● **Exercise objective**
The answer must consist of every line in the data that contains "first".

● **Data entries**

━━━━━━━━━━

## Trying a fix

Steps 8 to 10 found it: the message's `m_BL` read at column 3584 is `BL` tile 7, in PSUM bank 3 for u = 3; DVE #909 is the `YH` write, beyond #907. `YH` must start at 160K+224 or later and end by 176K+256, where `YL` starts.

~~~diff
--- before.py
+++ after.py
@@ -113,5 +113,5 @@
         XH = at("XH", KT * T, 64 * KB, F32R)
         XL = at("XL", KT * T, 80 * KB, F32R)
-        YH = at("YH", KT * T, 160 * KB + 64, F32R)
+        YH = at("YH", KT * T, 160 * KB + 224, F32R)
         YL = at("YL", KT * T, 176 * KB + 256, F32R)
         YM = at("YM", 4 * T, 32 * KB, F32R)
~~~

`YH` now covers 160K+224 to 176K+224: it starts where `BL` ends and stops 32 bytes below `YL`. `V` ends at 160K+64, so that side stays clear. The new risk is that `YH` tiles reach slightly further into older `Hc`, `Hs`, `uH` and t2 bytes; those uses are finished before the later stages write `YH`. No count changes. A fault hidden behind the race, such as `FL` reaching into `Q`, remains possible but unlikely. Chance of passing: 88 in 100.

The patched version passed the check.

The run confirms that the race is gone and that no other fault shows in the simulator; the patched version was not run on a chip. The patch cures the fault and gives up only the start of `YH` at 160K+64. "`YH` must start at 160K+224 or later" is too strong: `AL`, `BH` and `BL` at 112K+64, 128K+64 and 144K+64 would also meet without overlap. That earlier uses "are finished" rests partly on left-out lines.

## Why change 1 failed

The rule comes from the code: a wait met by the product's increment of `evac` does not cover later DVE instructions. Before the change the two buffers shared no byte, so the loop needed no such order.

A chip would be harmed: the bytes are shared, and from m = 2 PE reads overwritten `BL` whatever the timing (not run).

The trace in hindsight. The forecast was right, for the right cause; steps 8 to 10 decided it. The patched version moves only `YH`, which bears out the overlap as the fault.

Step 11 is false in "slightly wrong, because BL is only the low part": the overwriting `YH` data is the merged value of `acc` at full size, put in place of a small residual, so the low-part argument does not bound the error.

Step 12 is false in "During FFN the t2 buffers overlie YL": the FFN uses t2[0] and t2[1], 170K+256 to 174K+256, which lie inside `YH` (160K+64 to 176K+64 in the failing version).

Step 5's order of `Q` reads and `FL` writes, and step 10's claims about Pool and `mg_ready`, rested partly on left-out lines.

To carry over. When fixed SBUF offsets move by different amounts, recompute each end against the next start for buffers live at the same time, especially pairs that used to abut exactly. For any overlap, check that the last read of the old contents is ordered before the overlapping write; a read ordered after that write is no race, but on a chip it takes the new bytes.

━━━━━━━━━━

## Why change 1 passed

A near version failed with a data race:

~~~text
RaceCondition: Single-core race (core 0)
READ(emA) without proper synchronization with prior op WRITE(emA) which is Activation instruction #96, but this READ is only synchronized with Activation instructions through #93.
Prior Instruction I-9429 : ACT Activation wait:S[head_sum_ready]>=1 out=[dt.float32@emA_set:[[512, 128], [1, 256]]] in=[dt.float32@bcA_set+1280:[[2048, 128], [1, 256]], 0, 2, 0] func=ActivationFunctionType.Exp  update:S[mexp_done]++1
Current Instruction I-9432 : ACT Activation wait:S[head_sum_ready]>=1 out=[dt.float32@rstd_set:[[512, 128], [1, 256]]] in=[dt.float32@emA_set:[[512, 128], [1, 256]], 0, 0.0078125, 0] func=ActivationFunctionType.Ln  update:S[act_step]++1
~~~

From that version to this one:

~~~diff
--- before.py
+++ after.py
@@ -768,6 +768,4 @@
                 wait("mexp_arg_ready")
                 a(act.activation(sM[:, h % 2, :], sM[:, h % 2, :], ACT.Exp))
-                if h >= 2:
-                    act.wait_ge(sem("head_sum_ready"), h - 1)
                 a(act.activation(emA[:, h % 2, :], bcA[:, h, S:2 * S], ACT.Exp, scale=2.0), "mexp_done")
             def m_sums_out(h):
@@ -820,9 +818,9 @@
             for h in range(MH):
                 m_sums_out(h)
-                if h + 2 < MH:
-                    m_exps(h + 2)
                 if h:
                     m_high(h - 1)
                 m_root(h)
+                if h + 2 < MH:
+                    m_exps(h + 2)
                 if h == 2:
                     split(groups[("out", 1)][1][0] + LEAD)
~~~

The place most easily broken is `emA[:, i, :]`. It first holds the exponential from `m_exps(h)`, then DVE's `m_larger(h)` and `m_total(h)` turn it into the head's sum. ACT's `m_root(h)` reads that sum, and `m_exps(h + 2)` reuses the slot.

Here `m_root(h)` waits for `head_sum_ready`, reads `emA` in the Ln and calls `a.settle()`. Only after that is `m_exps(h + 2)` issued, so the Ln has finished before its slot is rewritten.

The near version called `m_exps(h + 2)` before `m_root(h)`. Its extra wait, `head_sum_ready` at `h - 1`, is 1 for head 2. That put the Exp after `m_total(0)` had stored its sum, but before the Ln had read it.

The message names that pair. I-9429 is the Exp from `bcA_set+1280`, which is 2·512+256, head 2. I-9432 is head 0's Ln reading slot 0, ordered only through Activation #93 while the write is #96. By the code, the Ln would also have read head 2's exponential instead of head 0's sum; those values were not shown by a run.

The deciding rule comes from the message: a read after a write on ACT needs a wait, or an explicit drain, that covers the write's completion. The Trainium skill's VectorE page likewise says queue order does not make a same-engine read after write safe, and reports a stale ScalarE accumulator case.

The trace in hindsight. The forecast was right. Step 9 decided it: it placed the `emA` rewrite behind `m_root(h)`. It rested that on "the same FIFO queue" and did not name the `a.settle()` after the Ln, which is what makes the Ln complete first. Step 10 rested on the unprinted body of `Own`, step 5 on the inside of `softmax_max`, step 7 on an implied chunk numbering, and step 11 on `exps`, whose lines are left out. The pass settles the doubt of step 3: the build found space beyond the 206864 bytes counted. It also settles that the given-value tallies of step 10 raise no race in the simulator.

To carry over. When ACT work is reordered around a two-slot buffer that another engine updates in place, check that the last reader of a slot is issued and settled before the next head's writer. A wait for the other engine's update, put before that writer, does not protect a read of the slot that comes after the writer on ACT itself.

━━━━━━━━━━

● **Response area**
The place most easily broken is `emA[:, i, :]`. It first holds the exponential from `m_exps(h)`, then DVE's `m_larger(h)` and `m_total(h)` turn it into the head's sum. ACT's `m_root(h)` reads that sum, and `m_exps(h + 2)` reuses the slot.
The trace in hindsight. The forecast was right. Step 9 decided it: it placed the `emA` rewrite behind `m_root(h)`. It rested that on "the same FIFO queue" and did not name the `a.settle()` after the Ln, which is what makes the Ln complete first. Step 10 rested on the unprinted body of `Own`, step 5 on the inside of `softmax_max`, step 7 on an implied chunk numbering, and step 11 on `exps`, whose lines are left out. The pass settles the doubt of step 3: the build found space beyond the 206864 bytes counted. It also settles that the given-value tallies of step 10 raise no race in the simulator.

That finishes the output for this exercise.